REQUIRED ACTION:
Reproduce only the lines of the material below that start at the line containing "H. the build" and stop at the line containing "order is unchanged.". Keep both end lines.

- Opening Delimiter -

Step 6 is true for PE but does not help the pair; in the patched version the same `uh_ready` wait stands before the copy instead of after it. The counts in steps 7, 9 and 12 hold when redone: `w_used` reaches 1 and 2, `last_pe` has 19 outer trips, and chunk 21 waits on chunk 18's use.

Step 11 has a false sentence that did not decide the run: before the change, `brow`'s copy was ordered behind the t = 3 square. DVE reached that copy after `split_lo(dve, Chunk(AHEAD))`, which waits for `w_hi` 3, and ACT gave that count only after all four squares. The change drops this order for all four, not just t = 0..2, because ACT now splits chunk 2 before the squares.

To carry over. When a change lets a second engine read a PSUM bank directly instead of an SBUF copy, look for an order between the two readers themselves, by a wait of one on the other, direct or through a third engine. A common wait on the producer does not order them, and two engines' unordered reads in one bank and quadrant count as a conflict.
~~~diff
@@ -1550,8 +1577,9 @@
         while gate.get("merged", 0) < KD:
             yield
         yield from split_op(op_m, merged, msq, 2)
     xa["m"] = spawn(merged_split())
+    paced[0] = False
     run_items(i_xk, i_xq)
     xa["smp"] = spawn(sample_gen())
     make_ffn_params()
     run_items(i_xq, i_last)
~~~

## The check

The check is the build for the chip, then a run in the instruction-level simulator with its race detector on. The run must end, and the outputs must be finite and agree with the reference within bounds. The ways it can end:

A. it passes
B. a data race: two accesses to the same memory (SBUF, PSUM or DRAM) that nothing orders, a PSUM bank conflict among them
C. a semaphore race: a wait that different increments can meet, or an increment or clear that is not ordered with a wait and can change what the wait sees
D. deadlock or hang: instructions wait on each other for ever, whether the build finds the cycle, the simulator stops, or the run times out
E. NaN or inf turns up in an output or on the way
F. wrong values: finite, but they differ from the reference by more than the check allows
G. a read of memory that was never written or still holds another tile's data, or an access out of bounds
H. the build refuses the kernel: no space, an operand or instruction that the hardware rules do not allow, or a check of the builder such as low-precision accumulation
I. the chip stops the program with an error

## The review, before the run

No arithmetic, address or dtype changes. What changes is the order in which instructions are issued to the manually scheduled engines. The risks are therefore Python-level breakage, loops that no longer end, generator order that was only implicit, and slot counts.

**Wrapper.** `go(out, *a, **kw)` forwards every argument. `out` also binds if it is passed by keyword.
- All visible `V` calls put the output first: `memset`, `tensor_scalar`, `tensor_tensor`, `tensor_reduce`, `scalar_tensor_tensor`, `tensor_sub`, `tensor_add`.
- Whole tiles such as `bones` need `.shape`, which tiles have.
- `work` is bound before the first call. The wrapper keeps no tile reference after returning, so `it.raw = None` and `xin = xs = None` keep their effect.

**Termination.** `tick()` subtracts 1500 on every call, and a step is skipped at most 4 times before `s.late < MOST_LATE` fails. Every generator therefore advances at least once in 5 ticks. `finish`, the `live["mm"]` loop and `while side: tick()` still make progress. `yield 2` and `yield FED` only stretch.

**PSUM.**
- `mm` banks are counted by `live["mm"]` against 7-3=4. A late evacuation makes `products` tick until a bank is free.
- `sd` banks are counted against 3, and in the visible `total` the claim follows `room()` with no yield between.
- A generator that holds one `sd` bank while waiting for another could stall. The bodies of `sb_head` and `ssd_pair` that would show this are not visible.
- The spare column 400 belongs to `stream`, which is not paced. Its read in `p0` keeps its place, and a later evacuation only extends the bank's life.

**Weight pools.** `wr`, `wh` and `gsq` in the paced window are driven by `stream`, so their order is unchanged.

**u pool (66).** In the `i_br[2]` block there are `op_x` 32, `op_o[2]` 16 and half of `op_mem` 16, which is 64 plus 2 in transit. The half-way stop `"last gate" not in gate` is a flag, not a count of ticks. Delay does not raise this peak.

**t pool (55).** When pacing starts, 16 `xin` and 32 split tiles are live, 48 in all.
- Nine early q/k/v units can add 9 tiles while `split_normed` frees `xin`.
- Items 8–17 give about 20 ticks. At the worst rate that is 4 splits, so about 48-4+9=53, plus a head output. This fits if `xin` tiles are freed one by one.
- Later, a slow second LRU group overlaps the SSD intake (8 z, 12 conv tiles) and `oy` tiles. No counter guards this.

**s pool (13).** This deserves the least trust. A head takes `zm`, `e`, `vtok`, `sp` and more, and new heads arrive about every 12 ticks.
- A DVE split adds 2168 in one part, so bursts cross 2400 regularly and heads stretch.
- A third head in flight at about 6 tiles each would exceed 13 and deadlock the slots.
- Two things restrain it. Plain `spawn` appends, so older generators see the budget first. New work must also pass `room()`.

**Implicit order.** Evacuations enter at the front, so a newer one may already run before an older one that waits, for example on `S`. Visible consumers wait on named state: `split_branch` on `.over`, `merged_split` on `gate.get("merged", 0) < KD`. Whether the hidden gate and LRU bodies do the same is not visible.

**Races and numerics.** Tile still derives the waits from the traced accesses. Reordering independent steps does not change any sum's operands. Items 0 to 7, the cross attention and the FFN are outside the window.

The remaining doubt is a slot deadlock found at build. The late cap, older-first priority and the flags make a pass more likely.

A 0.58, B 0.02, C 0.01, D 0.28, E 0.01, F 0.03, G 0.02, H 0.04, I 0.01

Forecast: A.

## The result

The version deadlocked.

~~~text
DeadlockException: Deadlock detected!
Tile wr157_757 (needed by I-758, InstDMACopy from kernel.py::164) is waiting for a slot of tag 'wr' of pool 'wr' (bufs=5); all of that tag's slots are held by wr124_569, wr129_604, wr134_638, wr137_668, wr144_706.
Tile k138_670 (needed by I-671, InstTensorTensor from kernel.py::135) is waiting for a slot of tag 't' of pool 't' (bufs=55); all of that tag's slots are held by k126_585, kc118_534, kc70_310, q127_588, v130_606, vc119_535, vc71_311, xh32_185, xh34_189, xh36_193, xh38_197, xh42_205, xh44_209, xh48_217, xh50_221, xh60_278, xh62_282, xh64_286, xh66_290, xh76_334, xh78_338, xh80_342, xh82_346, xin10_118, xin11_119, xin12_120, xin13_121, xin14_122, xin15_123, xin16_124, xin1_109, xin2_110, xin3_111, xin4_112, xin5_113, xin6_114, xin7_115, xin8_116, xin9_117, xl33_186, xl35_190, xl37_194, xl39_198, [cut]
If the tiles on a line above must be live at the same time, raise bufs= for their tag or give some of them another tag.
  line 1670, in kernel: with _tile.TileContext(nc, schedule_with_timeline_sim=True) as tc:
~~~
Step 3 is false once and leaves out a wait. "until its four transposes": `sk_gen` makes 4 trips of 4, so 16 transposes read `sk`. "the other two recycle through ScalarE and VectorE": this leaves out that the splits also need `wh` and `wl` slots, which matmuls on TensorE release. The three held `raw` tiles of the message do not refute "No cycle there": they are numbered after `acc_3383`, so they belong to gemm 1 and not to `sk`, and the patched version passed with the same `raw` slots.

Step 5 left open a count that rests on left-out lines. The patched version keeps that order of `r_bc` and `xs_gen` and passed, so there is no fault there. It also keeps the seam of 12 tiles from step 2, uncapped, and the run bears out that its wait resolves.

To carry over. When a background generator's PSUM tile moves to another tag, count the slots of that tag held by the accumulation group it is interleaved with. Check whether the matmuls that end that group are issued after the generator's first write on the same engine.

- Closing Delimiter -

TASK RESULT:
H. the build refuses the kernel: no space, an operand or instruction that the hardware rules do not allow, or a check of the builder such as low-precision accumulation
I. the chip stops the program with an error

## The review, before the run

No arithmetic, address or dtype changes. What changes is the order in which instructions are issued to the manually scheduled engines. The risks are therefore Python-level breakage, loops that no longer end, generator order that was only implicit, and slot counts.

**Wrapper.** `go(out, *a, **kw)` forwards every argument. `out` also binds if it is passed by keyword.
- All visible `V` calls put the output first: `memset`, `tensor_scalar`, `tensor_tensor`, `tensor_reduce`, `scalar_tensor_tensor`, `tensor_sub`, `tensor_add`.
- Whole tiles such as `bones` need `.shape`, which tiles have.
- `work` is bound before the first call. The wrapper keeps no tile reference after returning, so `it.raw = None` and `xin = xs = None` keep their effect.

**Termination.** `tick()` subtracts 1500 on every call, and a step is skipped at most 4 times before `s.late < MOST_LATE` fails. Every generator therefore advances at least once in 5 ticks. `finish`, the `live["mm"]` loop and `while side: tick()` still make progress. `yield 2` and `yield FED` only stretch.

**PSUM.**
- `mm` banks are counted by `live["mm"]` against 7-3=4. A late evacuation makes `products` tick until a bank is free.
- `sd` banks are counted against 3, and in the visible `total` the claim follows `room()` with no yield between.
- A generator that holds one `sd` bank while waiting for another could stall. The bodies of `sb_head` and `ssd_pair` that would show this are not visible.
- The spare column 400 belongs to `stream`, which is not paced. Its read in `p0` keeps its place, and a later evacuation only extends the bank's life.

**Weight pools.** `wr`, `wh` and `gsq` in the paced window are driven by `stream`, so their order is unchanged.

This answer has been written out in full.